PROBLEM DESCRIPTION
Scan the entries below for the string "None" and copy every line where it turns up.

Records drawn from a dataset:
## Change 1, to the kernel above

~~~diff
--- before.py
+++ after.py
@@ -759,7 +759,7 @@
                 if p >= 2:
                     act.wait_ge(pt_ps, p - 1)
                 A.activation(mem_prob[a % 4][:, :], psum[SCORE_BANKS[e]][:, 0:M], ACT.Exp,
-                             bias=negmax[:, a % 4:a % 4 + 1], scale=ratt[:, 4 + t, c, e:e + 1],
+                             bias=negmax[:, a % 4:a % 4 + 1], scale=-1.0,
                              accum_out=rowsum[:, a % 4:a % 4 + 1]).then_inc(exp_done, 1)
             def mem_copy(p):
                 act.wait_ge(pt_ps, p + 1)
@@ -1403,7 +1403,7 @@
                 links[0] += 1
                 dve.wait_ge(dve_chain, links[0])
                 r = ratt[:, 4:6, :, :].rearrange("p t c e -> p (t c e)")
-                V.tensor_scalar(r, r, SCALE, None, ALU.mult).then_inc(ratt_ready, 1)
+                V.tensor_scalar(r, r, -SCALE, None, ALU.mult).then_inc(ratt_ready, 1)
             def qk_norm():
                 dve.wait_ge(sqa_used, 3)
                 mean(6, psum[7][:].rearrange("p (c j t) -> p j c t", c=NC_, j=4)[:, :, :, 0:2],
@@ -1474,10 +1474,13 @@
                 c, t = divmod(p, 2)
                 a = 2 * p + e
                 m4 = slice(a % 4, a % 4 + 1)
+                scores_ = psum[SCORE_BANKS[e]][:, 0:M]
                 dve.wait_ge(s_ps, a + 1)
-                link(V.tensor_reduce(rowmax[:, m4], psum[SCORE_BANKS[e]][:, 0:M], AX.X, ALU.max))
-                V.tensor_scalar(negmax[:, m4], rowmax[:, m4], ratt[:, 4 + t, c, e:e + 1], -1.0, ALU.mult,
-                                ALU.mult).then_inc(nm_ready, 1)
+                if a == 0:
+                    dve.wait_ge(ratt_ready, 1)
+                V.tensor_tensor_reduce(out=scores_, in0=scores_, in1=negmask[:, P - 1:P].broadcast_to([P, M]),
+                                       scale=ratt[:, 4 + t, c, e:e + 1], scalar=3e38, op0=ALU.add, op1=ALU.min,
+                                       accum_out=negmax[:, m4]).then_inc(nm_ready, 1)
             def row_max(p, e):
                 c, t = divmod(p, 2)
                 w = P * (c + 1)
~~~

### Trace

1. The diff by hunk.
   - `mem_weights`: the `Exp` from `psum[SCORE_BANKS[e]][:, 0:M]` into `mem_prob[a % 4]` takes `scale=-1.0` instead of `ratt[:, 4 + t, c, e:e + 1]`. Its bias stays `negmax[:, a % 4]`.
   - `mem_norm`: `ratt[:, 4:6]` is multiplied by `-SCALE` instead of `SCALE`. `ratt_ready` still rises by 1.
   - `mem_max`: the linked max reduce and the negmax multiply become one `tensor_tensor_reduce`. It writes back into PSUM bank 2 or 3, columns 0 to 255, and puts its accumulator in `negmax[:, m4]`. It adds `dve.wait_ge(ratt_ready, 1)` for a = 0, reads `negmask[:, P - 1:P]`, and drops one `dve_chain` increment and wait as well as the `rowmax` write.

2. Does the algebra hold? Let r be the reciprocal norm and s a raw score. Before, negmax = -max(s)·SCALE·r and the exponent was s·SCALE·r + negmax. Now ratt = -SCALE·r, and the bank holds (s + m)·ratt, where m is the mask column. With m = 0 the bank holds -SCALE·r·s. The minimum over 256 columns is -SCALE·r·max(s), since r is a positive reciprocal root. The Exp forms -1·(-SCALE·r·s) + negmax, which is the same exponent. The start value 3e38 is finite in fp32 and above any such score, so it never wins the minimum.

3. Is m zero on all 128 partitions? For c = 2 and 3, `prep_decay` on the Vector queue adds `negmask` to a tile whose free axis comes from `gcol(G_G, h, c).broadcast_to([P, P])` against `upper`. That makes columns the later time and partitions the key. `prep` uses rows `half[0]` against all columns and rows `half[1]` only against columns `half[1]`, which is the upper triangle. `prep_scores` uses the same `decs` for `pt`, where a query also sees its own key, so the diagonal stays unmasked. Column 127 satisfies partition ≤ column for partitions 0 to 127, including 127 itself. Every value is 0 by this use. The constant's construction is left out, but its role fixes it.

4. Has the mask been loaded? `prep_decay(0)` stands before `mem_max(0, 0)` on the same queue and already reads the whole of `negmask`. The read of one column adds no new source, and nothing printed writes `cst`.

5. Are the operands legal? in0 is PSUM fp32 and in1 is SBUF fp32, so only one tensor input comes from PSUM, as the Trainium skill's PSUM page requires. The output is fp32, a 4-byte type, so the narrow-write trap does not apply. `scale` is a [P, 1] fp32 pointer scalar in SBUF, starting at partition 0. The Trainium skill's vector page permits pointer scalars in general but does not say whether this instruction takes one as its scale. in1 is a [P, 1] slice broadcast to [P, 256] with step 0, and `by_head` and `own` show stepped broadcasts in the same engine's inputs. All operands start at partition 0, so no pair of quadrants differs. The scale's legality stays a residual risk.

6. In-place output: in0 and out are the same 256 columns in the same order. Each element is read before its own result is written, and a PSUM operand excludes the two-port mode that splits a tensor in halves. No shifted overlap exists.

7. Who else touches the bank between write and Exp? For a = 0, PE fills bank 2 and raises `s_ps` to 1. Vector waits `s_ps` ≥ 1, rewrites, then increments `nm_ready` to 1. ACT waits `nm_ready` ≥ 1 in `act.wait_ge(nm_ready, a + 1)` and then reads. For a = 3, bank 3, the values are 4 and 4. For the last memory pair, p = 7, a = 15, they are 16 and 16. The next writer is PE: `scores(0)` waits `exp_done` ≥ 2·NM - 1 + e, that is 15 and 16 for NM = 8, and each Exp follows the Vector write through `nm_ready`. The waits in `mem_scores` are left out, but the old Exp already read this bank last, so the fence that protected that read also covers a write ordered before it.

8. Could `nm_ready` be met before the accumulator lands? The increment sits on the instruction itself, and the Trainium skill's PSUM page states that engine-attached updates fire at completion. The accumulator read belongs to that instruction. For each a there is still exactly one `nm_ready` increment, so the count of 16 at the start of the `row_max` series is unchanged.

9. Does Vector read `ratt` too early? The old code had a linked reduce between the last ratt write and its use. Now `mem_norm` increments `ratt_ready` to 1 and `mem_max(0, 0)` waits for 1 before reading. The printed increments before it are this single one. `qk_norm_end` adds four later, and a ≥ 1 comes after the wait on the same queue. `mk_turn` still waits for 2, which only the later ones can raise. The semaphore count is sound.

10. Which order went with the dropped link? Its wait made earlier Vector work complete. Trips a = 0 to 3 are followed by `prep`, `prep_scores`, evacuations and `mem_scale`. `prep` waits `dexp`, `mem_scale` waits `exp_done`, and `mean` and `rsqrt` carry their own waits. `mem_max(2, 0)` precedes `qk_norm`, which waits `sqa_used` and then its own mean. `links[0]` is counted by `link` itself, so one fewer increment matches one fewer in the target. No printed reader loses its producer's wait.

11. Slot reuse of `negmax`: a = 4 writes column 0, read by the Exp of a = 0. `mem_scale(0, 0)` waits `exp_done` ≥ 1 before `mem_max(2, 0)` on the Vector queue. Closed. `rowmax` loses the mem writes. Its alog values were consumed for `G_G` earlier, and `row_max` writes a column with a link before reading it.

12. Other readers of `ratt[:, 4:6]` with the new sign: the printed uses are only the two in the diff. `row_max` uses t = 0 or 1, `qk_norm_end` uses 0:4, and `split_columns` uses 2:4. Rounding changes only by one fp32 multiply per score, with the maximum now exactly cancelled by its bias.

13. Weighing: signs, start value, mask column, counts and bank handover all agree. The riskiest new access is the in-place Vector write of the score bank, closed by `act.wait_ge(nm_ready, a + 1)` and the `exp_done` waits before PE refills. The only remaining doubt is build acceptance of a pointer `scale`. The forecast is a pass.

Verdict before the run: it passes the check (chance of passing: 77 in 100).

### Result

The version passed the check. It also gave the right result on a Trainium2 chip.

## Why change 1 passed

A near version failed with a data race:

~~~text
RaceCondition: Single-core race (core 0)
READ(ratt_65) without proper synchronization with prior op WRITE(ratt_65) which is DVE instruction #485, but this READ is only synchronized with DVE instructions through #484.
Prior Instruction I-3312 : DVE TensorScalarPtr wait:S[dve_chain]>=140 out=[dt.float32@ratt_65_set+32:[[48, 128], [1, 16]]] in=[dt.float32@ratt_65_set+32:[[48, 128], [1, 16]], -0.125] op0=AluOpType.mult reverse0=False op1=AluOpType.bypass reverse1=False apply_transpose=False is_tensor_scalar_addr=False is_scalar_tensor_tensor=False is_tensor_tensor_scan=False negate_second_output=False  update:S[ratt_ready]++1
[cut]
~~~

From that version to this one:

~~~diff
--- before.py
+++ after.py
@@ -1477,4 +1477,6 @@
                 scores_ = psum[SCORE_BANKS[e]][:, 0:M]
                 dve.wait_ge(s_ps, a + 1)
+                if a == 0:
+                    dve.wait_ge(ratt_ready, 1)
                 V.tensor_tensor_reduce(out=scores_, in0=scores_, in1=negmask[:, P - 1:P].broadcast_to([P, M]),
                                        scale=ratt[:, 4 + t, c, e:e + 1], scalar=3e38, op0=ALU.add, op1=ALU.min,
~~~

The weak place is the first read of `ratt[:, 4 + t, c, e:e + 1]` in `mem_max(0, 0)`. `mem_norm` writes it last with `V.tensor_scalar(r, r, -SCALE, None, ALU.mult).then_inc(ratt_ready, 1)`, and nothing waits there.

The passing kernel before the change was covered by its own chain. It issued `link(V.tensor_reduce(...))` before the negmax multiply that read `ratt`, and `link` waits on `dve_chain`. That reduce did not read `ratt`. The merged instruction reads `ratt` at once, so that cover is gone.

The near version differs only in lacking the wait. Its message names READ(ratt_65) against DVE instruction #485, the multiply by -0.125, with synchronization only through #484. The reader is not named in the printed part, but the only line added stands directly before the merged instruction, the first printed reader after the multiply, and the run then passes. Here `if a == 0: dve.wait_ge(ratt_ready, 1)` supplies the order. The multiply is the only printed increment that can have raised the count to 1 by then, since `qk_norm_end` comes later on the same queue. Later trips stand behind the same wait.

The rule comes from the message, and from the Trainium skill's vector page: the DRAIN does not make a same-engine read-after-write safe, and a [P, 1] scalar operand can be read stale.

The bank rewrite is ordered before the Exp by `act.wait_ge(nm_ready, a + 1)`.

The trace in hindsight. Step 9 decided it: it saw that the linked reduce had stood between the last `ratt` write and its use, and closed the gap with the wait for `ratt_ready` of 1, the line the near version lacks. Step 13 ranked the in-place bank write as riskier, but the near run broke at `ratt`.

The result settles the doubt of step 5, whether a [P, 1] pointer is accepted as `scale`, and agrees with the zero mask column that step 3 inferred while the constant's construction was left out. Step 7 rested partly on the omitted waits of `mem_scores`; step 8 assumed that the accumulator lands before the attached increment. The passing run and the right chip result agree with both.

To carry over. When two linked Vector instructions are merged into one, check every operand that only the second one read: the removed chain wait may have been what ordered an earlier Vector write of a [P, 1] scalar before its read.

OUTPUT OF THE TASK
-                V.tensor_scalar(r, r, SCALE, None, ALU.mult).then_inc(ratt_ready, 1)
+                V.tensor_scalar(r, r, -SCALE, None, ALU.mult).then_inc(ratt_ready, 1)
The weak place is the first read of `ratt[:, 4 + t, c, e:e + 1]` in `mem_max(0, 0)`. `mem_norm` writes it last with `V.tensor_scalar(r, r, -SCALE, None, ALU.mult).then_inc(ratt_ready, 1)`, and nothing waits there.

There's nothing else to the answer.